Records from a data source:

****

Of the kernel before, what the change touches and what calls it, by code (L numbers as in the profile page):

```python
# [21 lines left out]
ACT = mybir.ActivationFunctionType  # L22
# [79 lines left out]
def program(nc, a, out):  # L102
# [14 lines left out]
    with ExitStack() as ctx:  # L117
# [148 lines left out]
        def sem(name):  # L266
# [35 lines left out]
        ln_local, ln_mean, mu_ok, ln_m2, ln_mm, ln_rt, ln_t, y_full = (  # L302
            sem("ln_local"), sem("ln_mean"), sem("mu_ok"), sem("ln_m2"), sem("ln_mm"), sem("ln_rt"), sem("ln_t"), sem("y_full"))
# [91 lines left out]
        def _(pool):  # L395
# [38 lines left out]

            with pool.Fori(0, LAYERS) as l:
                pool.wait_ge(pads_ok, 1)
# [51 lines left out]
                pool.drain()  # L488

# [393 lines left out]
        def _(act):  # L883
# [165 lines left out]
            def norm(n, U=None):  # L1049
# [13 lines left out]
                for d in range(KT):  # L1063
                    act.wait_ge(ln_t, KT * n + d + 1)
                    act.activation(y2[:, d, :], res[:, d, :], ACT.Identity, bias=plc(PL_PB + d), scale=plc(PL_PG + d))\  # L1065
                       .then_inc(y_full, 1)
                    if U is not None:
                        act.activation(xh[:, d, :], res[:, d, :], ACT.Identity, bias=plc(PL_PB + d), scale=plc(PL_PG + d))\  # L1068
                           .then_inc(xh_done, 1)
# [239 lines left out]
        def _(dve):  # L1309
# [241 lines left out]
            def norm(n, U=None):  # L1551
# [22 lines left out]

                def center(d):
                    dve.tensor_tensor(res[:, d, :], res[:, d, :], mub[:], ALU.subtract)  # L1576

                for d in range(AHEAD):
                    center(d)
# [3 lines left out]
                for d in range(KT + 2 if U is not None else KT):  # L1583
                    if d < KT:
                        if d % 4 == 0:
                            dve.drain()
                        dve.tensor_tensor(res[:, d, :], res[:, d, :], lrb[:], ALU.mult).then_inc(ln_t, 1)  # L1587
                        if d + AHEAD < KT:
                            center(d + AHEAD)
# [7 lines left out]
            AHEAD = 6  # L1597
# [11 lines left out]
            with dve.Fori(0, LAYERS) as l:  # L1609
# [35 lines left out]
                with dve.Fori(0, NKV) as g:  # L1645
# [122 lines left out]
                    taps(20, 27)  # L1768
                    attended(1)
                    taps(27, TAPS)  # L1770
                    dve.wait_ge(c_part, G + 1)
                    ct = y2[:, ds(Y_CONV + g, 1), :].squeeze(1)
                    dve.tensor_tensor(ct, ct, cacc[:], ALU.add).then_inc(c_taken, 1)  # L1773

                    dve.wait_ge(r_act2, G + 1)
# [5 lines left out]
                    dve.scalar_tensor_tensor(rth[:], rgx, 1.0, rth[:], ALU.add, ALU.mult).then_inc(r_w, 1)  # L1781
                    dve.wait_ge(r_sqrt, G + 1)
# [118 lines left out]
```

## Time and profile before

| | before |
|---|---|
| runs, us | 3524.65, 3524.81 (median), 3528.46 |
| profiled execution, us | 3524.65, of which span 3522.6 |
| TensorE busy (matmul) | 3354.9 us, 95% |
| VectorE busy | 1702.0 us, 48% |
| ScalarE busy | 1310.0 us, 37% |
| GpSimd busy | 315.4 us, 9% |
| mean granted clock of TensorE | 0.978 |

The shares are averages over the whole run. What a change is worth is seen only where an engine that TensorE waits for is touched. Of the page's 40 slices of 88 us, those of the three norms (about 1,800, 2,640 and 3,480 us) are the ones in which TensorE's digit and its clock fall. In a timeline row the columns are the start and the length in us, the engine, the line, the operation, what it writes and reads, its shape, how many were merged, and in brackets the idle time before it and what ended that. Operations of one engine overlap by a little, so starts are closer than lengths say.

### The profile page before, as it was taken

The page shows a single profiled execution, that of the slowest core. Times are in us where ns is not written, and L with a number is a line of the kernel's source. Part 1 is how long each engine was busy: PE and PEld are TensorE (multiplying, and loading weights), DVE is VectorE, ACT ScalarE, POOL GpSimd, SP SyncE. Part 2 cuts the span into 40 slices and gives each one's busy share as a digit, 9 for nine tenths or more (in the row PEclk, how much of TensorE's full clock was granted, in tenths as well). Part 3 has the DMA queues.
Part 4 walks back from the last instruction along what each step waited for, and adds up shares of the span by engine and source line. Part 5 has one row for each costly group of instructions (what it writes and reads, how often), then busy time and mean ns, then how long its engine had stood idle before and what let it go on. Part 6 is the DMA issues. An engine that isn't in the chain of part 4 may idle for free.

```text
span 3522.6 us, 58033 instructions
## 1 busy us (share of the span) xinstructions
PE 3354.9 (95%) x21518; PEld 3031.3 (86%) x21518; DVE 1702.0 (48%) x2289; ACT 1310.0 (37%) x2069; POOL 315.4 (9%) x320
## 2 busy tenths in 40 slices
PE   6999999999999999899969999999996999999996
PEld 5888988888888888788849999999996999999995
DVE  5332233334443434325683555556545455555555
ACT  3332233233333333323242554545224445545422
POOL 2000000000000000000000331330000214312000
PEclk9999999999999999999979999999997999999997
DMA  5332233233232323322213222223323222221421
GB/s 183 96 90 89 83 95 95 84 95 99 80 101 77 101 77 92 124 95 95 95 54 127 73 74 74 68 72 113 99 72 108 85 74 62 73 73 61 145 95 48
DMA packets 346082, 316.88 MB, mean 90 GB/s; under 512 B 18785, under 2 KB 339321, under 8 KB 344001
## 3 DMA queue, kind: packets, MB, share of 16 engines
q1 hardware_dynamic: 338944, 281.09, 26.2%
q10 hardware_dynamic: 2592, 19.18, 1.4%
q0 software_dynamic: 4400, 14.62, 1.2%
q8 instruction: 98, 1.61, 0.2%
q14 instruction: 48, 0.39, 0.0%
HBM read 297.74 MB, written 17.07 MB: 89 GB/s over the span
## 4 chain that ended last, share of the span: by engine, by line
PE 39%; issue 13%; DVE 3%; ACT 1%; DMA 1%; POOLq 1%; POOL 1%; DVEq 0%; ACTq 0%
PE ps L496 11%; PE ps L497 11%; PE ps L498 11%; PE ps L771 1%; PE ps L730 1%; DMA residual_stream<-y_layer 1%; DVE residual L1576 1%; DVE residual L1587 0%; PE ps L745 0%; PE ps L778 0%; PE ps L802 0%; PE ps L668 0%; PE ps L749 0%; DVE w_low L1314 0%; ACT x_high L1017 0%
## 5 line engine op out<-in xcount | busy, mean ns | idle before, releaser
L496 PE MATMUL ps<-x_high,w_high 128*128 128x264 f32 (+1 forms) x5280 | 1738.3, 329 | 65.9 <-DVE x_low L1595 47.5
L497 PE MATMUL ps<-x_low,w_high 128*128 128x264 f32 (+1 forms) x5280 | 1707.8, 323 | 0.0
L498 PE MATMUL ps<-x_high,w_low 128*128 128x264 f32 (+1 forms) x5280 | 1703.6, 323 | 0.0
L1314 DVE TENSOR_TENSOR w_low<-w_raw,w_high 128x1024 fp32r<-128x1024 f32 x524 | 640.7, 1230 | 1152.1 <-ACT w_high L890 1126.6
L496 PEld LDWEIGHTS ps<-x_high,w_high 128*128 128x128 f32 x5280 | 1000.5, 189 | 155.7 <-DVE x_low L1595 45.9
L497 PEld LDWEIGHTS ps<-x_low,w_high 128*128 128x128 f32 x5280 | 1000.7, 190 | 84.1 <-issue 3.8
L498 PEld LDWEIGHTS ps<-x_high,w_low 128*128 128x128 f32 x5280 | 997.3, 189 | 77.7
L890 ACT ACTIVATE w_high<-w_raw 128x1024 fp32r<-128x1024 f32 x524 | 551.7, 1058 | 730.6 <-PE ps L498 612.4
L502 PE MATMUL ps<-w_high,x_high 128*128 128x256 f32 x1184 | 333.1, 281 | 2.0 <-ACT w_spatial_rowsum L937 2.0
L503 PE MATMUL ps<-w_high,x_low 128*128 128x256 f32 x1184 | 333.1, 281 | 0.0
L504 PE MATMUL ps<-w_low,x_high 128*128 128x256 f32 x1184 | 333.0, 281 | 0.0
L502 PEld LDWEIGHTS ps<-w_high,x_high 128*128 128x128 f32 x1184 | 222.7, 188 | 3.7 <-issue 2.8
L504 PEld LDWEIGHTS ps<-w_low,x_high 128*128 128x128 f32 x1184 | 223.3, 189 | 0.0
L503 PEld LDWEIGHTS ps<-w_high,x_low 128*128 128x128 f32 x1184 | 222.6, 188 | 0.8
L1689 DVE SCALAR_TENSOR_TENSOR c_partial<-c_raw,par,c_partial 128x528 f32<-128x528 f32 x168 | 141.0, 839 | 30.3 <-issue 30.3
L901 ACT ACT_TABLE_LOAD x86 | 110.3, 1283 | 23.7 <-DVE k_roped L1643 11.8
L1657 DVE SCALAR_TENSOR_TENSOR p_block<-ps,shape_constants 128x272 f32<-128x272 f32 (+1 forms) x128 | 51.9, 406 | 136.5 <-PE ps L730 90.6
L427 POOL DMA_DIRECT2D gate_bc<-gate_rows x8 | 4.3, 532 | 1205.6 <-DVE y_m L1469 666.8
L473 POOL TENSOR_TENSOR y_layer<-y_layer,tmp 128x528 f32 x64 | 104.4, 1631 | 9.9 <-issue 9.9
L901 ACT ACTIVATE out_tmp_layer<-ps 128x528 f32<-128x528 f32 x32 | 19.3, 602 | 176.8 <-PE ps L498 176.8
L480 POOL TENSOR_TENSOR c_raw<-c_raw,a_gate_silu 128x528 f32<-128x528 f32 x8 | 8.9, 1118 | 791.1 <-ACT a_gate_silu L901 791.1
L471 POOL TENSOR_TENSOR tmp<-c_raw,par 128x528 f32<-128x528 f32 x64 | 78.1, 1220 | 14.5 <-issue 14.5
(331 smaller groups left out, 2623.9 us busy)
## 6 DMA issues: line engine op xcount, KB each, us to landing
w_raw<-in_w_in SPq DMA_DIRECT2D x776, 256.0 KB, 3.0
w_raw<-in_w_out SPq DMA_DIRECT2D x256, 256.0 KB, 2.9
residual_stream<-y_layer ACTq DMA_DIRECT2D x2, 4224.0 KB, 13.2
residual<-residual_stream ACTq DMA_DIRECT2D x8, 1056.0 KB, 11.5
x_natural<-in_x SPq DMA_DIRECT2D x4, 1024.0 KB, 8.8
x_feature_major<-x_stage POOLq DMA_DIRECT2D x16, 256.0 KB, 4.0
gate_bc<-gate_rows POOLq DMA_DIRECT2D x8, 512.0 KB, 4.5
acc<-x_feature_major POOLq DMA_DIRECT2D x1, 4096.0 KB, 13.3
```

****

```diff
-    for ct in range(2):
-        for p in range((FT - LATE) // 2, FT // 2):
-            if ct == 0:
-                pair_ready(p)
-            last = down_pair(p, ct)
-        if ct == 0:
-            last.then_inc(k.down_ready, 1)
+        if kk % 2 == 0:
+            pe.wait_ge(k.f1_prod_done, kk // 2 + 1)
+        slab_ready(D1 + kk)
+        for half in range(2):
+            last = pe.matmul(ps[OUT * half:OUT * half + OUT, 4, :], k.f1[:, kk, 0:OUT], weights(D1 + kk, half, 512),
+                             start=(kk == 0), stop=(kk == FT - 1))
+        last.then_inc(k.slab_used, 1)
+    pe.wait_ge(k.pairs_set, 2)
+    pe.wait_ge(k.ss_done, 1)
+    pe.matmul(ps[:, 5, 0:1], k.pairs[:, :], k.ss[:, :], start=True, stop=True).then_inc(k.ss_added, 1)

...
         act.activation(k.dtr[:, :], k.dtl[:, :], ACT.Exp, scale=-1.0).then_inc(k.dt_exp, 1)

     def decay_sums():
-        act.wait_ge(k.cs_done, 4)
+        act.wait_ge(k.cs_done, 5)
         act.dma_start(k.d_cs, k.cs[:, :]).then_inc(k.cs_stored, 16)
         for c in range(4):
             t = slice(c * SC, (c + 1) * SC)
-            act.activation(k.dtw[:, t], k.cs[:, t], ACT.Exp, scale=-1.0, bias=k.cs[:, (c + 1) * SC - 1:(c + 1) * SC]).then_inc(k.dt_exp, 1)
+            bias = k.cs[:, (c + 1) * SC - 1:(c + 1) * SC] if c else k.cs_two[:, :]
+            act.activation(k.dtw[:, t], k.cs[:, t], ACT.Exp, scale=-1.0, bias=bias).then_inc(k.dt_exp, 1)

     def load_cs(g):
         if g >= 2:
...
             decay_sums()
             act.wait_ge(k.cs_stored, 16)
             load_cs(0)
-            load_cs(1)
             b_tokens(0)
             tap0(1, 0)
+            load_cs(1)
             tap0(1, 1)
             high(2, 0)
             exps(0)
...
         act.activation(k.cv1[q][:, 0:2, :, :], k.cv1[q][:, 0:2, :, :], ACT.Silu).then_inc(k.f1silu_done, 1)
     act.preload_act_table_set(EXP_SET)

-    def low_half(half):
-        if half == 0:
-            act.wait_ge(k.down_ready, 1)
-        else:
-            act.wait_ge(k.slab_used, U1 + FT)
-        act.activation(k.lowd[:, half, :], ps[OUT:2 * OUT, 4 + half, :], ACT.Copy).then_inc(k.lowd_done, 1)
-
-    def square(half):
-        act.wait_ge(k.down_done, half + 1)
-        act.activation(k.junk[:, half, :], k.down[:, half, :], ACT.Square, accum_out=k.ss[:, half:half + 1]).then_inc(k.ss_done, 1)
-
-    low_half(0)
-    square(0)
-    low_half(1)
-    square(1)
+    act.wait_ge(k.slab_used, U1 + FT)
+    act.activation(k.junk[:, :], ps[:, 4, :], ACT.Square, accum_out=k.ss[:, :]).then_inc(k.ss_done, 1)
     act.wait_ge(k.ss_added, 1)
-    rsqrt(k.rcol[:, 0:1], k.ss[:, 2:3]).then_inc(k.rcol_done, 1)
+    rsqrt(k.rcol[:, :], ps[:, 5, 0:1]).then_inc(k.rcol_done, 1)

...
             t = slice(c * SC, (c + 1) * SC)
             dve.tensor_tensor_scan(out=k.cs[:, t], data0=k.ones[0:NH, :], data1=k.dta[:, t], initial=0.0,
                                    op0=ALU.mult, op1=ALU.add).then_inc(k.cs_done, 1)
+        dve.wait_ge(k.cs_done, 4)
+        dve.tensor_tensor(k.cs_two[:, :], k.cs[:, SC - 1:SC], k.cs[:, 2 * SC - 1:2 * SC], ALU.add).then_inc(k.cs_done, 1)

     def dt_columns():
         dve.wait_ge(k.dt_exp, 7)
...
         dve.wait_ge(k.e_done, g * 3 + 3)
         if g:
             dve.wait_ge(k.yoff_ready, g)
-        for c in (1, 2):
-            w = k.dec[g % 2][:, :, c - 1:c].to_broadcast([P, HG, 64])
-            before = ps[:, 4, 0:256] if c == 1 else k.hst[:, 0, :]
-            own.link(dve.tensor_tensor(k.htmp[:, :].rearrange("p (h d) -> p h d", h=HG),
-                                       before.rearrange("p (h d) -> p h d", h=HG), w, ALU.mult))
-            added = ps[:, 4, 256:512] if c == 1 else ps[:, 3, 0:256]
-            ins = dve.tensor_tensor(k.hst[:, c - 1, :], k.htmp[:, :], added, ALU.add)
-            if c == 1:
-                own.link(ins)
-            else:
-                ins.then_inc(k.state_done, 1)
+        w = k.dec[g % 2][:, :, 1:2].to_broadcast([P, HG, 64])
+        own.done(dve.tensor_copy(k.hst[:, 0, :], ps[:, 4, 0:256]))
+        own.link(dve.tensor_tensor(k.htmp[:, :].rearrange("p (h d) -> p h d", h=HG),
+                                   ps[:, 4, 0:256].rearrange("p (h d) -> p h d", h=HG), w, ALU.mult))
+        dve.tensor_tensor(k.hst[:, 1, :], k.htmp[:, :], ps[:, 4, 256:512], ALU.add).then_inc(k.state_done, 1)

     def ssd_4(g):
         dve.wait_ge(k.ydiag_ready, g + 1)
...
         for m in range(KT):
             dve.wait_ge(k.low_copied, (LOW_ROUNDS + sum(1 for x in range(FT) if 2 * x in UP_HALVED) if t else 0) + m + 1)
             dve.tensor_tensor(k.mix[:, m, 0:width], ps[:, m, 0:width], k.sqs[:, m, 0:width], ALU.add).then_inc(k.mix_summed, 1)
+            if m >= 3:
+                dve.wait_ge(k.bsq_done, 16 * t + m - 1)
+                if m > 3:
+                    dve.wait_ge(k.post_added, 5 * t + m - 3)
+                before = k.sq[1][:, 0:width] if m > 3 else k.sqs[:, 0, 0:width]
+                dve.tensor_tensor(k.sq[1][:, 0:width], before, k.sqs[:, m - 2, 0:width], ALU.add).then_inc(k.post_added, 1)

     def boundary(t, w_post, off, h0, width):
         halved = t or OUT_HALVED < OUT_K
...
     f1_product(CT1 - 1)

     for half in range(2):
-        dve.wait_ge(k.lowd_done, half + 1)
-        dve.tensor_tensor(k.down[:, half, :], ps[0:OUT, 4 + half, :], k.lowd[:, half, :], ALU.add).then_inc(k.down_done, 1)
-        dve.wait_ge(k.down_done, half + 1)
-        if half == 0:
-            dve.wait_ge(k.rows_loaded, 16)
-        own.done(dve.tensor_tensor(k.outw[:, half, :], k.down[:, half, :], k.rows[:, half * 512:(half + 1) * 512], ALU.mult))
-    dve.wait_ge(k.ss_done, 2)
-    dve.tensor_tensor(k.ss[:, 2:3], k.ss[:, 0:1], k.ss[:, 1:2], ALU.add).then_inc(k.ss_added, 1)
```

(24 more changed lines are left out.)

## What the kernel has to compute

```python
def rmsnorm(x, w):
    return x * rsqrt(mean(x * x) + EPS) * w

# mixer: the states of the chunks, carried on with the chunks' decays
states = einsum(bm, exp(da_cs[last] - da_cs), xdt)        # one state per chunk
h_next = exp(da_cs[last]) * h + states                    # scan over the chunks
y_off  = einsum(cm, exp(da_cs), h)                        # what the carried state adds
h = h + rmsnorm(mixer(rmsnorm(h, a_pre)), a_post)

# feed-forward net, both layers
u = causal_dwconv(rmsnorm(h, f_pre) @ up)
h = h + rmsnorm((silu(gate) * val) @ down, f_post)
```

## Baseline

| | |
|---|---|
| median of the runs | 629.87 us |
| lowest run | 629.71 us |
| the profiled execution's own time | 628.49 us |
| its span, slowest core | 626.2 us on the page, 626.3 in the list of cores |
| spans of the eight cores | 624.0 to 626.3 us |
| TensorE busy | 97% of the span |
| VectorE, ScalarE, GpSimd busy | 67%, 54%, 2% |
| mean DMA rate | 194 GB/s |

****

Look over the records above and copy each line that includes the string "ACTIVATE".

ANSWER SECTION ▸
L890 ACT ACTIVATE w_high<-w_raw 128x1024 fp32r<-128x1024 f32 x524 | 551.7, 1058 | 730.6 <-PE ps L498 612.4
L901 ACT ACTIVATE out_tmp_layer<-ps 128x528 f32<-128x528 f32 x32 | 19.3, 602 | 176.8 <-PE ps L498 176.8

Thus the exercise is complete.